Exercise details | Return only what lies between the first line of the entries and the line containing "c_re_bwd: float32 [1, 32, 16, 64]", both lines included.

»»

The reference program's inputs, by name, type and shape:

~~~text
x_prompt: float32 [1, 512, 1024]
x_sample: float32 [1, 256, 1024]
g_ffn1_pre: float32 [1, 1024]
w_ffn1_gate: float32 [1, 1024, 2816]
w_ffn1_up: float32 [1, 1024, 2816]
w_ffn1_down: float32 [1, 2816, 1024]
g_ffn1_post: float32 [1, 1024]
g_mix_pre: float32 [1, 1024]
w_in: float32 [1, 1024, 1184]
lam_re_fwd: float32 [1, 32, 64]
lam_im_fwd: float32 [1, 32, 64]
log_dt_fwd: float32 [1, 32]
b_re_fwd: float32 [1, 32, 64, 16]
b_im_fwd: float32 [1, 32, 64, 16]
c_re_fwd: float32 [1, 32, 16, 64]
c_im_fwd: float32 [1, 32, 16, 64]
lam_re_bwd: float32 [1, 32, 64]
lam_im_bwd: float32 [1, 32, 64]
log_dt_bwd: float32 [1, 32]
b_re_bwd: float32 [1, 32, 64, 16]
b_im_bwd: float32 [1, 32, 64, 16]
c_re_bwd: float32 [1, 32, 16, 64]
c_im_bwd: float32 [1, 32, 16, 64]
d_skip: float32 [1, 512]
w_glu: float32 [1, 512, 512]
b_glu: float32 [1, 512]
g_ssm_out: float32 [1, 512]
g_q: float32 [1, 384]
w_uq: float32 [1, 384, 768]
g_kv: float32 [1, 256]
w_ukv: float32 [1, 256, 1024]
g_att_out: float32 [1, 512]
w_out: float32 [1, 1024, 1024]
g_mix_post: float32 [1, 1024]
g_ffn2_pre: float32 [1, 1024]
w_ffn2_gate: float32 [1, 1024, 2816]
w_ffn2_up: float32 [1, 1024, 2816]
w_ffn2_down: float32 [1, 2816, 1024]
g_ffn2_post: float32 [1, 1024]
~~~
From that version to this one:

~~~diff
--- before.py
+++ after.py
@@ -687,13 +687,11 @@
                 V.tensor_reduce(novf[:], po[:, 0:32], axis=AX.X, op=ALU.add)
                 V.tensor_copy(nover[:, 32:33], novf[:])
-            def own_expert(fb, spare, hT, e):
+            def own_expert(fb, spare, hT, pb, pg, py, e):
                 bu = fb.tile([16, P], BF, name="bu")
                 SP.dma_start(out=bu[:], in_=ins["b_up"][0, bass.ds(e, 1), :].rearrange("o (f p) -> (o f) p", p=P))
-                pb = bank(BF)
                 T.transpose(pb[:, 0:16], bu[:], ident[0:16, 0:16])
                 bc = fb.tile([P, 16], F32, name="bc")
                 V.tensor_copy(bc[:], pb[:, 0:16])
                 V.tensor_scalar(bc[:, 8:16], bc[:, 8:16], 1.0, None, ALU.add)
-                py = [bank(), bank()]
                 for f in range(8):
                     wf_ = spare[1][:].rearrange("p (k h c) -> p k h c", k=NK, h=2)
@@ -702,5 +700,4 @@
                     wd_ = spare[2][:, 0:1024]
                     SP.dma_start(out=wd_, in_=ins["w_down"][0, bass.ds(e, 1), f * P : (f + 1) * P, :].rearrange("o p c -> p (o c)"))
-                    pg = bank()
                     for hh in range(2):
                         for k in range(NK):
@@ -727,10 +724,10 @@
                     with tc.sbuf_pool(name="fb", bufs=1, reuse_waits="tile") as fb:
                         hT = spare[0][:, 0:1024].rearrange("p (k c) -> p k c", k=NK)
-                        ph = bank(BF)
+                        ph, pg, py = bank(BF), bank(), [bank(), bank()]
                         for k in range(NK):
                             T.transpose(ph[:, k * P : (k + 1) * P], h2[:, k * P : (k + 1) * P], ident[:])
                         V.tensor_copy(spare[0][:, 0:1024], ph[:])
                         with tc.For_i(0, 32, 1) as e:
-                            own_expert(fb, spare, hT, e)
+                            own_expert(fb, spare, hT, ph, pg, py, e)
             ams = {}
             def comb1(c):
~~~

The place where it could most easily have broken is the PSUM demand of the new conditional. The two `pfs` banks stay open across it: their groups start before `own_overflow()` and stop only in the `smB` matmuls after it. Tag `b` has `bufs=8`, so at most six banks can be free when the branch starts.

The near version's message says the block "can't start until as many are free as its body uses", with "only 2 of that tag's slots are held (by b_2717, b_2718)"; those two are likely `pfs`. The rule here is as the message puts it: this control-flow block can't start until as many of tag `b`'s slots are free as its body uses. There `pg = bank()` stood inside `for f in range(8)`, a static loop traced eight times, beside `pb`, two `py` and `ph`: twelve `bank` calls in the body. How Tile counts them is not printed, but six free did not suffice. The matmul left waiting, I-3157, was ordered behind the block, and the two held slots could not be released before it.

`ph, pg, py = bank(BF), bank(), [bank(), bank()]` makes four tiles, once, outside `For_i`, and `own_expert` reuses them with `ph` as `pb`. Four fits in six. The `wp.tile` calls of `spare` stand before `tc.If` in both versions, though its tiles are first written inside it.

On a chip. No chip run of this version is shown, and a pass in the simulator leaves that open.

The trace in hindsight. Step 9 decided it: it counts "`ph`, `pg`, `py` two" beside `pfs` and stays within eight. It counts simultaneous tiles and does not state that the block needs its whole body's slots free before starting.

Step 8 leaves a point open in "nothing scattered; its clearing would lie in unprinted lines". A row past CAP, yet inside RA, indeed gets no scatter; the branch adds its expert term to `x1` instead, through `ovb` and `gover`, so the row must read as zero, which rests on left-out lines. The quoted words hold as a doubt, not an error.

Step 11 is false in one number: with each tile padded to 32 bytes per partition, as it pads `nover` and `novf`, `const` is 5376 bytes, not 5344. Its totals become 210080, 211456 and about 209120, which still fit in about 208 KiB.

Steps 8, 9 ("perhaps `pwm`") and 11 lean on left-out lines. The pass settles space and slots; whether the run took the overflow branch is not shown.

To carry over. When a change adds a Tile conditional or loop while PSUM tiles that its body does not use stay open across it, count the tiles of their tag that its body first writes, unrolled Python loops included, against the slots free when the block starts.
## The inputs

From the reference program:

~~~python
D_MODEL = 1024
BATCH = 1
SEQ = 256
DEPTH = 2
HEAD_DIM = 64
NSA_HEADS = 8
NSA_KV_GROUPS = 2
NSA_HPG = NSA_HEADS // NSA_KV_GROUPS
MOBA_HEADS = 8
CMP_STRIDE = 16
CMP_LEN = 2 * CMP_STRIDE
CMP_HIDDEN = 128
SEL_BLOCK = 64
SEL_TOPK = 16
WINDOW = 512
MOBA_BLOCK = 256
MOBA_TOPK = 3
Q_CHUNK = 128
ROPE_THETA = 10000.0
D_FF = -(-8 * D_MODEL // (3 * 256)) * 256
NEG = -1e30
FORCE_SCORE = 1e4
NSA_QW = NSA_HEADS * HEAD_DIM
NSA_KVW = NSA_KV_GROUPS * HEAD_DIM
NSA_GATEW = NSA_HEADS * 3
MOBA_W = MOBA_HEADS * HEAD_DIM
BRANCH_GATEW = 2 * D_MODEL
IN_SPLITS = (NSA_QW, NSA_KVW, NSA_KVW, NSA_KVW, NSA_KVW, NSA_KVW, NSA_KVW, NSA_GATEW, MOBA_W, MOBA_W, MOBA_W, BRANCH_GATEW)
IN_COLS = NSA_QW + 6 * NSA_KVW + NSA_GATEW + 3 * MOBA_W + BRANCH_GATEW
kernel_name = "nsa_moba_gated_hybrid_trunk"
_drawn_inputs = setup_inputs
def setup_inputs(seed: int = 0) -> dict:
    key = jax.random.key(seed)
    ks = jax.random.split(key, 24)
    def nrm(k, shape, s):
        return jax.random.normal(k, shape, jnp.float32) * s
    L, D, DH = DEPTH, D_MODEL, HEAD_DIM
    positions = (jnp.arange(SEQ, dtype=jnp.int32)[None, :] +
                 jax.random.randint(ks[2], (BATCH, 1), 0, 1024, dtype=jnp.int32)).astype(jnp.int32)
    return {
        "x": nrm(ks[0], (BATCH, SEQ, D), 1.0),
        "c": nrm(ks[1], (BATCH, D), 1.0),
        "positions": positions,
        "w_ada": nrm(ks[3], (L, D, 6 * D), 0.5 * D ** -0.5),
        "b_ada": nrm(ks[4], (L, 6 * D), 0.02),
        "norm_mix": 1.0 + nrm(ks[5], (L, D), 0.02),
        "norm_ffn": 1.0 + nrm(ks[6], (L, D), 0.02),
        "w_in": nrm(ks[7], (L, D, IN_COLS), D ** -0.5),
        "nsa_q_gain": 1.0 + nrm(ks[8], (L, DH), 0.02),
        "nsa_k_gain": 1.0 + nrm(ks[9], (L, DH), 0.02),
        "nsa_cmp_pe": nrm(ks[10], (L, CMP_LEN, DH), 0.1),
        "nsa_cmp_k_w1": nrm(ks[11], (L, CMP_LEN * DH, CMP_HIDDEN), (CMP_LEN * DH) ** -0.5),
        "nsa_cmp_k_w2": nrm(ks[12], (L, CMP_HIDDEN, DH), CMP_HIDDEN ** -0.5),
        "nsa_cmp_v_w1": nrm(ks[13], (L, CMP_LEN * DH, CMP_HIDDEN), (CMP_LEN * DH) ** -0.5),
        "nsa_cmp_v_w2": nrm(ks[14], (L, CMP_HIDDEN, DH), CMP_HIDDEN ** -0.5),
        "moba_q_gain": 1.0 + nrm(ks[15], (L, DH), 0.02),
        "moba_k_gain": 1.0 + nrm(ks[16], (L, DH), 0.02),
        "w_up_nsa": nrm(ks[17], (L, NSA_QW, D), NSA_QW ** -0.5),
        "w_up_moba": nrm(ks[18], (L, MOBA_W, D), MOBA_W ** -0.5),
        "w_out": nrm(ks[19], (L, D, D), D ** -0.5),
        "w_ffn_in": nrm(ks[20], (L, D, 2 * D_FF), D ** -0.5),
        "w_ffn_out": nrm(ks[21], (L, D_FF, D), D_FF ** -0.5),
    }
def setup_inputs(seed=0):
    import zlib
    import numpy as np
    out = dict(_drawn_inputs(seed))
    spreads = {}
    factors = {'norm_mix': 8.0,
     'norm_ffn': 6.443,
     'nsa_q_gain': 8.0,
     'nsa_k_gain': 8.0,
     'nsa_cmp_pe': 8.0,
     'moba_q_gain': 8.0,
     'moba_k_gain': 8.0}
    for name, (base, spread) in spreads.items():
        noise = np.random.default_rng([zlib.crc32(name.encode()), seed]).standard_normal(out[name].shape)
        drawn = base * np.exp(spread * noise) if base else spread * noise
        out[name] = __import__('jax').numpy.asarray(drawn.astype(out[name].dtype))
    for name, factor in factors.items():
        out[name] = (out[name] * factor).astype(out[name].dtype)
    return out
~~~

««

Solution to this exercise |
The reference program's inputs, by name, type and shape:

~~~text
x_prompt: float32 [1, 512, 1024]
x_sample: float32 [1, 256, 1024]
g_ffn1_pre: float32 [1, 1024]
w_ffn1_gate: float32 [1, 1024, 2816]
w_ffn1_up: float32 [1, 1024, 2816]
w_ffn1_down: float32 [1, 2816, 1024]
g_ffn1_post: float32 [1, 1024]
g_mix_pre: float32 [1, 1024]
w_in: float32 [1, 1024, 1184]
lam_re_fwd: float32 [1, 32, 64]
lam_im_fwd: float32 [1, 32, 64]
log_dt_fwd: float32 [1, 32]
b_re_fwd: float32 [1, 32, 64, 16]
b_im_fwd: float32 [1, 32, 64, 16]
c_re_fwd: float32 [1, 32, 16, 64]
c_im_fwd: float32 [1, 32, 16, 64]
lam_re_bwd: float32 [1, 32, 64]
lam_im_bwd: float32 [1, 32, 64]
log_dt_bwd: float32 [1, 32]
b_re_bwd: float32 [1, 32, 64, 16]
b_im_bwd: float32 [1, 32, 64, 16]
c_re_bwd: float32 [1, 32, 16, 64]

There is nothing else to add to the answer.